Exercise data Block Start

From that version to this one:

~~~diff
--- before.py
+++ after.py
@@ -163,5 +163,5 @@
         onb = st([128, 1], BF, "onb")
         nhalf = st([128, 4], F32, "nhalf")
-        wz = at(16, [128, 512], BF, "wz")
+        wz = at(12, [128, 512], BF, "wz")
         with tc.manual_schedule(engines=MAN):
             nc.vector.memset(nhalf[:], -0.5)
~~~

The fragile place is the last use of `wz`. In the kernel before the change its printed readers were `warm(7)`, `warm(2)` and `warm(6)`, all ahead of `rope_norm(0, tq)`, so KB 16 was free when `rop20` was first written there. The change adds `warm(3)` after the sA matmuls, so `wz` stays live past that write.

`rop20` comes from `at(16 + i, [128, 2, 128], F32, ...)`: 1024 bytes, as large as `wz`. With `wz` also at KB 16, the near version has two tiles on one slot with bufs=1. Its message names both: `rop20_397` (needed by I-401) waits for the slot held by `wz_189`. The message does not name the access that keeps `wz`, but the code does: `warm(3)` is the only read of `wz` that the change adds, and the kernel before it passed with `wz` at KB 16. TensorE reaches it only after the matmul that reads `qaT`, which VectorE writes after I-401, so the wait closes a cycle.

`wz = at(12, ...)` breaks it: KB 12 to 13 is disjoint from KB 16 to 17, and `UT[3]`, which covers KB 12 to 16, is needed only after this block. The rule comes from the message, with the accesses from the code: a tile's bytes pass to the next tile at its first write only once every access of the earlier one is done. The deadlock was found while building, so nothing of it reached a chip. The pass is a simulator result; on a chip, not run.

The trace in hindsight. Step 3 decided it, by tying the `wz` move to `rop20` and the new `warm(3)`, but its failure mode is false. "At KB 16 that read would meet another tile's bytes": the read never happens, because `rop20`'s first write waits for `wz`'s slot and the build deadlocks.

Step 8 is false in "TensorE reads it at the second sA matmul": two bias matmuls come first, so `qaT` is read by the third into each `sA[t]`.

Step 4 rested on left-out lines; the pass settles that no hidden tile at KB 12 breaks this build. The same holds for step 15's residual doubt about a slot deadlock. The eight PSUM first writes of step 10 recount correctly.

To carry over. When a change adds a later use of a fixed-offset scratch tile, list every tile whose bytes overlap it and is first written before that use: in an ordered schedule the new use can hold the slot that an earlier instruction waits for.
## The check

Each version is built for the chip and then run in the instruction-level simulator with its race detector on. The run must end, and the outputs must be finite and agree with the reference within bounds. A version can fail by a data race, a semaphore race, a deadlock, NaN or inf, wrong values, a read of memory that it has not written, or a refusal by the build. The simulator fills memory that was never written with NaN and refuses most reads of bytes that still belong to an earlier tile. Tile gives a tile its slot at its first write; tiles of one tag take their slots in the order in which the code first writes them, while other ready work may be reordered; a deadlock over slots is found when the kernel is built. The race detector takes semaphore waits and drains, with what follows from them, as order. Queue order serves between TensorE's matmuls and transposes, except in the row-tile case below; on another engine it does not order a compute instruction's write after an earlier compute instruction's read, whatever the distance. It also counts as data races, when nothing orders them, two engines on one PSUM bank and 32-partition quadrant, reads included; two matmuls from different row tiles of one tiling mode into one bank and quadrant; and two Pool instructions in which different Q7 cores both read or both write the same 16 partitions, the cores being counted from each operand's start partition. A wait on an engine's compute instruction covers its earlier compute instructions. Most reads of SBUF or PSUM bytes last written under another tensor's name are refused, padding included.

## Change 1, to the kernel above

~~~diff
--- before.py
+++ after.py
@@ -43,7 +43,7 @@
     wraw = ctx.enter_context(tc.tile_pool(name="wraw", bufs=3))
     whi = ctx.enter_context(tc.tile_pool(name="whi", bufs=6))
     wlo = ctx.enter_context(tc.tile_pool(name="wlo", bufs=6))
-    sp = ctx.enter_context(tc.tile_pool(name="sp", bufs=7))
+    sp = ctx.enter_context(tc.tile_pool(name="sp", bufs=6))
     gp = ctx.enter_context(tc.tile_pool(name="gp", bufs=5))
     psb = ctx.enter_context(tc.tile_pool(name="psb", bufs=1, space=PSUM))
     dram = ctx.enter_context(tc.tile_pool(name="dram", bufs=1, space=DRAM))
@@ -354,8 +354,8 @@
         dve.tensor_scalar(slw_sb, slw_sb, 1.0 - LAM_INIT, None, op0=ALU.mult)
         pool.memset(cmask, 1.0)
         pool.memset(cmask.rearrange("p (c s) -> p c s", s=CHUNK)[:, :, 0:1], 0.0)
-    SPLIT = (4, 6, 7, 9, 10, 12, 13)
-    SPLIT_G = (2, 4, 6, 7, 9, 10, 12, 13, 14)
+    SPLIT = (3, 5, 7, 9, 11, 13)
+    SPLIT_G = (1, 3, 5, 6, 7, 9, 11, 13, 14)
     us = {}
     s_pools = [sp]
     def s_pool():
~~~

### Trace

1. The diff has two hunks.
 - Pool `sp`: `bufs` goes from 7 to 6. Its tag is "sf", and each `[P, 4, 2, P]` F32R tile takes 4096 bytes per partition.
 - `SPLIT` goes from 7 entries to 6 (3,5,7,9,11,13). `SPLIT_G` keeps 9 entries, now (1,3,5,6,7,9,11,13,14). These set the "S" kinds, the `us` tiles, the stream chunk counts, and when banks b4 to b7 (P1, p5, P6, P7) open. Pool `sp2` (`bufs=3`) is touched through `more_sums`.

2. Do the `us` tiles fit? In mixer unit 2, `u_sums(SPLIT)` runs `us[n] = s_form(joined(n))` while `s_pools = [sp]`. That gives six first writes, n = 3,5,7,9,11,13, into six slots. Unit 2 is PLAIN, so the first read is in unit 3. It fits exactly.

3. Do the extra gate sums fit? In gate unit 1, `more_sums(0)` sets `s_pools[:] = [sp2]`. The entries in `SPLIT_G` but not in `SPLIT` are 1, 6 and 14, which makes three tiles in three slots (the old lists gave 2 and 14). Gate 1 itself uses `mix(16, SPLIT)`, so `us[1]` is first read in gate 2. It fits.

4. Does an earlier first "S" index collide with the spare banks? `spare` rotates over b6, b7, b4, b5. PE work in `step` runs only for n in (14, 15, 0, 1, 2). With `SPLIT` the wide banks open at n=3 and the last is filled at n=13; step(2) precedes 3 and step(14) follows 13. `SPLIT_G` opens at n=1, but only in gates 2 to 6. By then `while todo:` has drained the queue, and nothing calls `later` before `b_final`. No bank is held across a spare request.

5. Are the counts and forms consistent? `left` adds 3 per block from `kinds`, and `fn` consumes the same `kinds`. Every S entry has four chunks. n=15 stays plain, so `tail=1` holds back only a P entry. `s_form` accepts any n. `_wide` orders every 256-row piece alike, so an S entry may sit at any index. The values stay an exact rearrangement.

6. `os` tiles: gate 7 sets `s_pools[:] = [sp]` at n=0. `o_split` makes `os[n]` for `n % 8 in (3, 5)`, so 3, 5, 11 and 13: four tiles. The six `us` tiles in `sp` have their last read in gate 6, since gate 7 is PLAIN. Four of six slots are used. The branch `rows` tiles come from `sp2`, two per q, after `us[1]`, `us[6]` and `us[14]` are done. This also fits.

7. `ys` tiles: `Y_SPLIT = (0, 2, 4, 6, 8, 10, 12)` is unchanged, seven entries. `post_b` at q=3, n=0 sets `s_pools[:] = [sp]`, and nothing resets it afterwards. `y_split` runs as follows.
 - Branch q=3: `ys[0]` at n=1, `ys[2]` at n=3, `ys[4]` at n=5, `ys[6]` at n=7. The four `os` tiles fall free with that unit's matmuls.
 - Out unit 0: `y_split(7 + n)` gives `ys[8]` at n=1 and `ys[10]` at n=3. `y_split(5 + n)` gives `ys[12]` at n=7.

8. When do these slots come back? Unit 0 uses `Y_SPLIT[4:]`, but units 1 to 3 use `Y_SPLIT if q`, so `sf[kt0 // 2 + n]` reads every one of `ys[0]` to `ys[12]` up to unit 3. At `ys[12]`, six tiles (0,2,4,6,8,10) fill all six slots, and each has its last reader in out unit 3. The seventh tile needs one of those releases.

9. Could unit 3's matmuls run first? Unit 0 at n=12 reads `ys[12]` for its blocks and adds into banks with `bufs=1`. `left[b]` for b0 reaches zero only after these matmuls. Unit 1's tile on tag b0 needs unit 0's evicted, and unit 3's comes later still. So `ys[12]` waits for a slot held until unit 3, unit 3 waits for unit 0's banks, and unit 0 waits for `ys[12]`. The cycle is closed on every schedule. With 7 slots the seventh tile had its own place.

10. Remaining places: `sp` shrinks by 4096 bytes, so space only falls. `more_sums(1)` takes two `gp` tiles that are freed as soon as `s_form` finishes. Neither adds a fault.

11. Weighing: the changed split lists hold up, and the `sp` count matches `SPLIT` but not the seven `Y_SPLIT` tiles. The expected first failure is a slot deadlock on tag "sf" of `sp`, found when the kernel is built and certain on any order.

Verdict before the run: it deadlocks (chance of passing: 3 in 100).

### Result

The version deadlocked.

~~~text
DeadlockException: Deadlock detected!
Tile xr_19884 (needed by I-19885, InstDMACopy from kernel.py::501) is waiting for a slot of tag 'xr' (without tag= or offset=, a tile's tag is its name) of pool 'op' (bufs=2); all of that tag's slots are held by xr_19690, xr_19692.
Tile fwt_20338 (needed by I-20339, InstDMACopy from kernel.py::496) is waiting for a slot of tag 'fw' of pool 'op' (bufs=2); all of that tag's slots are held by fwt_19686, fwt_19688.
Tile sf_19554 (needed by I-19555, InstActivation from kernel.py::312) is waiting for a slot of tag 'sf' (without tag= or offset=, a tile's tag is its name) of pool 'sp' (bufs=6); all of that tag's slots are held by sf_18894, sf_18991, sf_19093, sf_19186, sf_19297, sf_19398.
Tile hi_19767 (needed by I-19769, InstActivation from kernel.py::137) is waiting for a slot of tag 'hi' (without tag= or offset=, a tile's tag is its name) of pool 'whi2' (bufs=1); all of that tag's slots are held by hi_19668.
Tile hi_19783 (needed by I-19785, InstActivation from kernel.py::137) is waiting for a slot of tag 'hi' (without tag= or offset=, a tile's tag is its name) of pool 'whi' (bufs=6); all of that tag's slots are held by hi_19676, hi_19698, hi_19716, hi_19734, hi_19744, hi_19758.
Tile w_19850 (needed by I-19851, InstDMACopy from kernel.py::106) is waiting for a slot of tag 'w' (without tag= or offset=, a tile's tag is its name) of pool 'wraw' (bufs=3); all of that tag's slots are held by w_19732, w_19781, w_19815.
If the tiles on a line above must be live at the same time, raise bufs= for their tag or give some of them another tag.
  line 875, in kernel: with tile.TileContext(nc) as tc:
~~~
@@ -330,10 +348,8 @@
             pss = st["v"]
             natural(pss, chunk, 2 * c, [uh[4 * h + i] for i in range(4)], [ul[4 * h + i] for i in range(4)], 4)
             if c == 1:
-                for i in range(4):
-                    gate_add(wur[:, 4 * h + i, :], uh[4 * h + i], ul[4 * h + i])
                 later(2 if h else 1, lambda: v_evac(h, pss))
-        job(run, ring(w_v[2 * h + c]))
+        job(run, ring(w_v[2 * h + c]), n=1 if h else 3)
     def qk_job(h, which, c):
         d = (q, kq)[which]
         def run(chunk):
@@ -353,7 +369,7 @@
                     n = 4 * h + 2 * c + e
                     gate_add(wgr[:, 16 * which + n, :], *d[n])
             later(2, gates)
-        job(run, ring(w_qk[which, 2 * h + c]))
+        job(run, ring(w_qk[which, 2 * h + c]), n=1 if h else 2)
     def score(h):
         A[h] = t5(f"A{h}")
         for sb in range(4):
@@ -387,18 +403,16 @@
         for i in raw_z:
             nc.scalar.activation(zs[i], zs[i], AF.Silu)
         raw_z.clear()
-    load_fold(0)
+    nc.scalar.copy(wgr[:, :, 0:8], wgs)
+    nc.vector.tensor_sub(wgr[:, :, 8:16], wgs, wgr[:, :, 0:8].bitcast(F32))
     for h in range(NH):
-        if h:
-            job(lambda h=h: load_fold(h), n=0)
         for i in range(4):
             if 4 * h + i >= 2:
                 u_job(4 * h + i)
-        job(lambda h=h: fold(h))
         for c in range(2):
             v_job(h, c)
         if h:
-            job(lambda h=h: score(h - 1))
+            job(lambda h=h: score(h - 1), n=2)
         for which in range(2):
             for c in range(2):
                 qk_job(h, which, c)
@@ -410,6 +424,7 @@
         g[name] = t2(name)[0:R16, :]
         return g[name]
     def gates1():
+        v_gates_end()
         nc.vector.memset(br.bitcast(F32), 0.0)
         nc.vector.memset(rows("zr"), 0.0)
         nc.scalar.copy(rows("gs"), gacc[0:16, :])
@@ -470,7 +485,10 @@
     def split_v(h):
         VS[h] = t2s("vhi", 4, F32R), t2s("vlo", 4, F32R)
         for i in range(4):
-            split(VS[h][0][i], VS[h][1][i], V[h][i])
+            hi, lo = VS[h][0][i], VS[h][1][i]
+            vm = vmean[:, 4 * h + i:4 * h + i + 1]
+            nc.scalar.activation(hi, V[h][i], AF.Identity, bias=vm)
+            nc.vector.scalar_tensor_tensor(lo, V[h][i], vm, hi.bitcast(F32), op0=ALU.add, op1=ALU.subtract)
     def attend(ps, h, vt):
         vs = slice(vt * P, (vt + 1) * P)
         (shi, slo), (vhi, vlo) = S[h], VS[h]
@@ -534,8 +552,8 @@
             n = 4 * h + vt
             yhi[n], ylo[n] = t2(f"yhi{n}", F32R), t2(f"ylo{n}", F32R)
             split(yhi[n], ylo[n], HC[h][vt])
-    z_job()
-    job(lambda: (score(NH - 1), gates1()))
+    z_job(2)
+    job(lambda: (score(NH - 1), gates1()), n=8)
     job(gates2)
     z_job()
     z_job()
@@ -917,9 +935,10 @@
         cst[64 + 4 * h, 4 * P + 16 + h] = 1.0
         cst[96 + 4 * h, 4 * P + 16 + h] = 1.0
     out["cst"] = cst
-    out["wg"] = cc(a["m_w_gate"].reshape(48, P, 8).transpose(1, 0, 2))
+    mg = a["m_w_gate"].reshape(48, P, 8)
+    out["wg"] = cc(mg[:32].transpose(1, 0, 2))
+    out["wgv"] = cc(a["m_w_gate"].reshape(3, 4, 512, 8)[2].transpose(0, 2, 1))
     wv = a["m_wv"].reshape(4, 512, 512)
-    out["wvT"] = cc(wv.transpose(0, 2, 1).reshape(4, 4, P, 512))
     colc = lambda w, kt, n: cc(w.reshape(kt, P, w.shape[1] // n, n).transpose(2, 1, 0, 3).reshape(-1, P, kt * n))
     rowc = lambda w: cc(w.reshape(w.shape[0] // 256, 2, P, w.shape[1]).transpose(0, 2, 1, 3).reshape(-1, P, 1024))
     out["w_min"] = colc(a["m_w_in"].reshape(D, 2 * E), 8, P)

Exercise data Block End

- [Exercise instructions] State the number of lines in the records that include the word "nhalf", and add nothing to it.

- [Your response] 2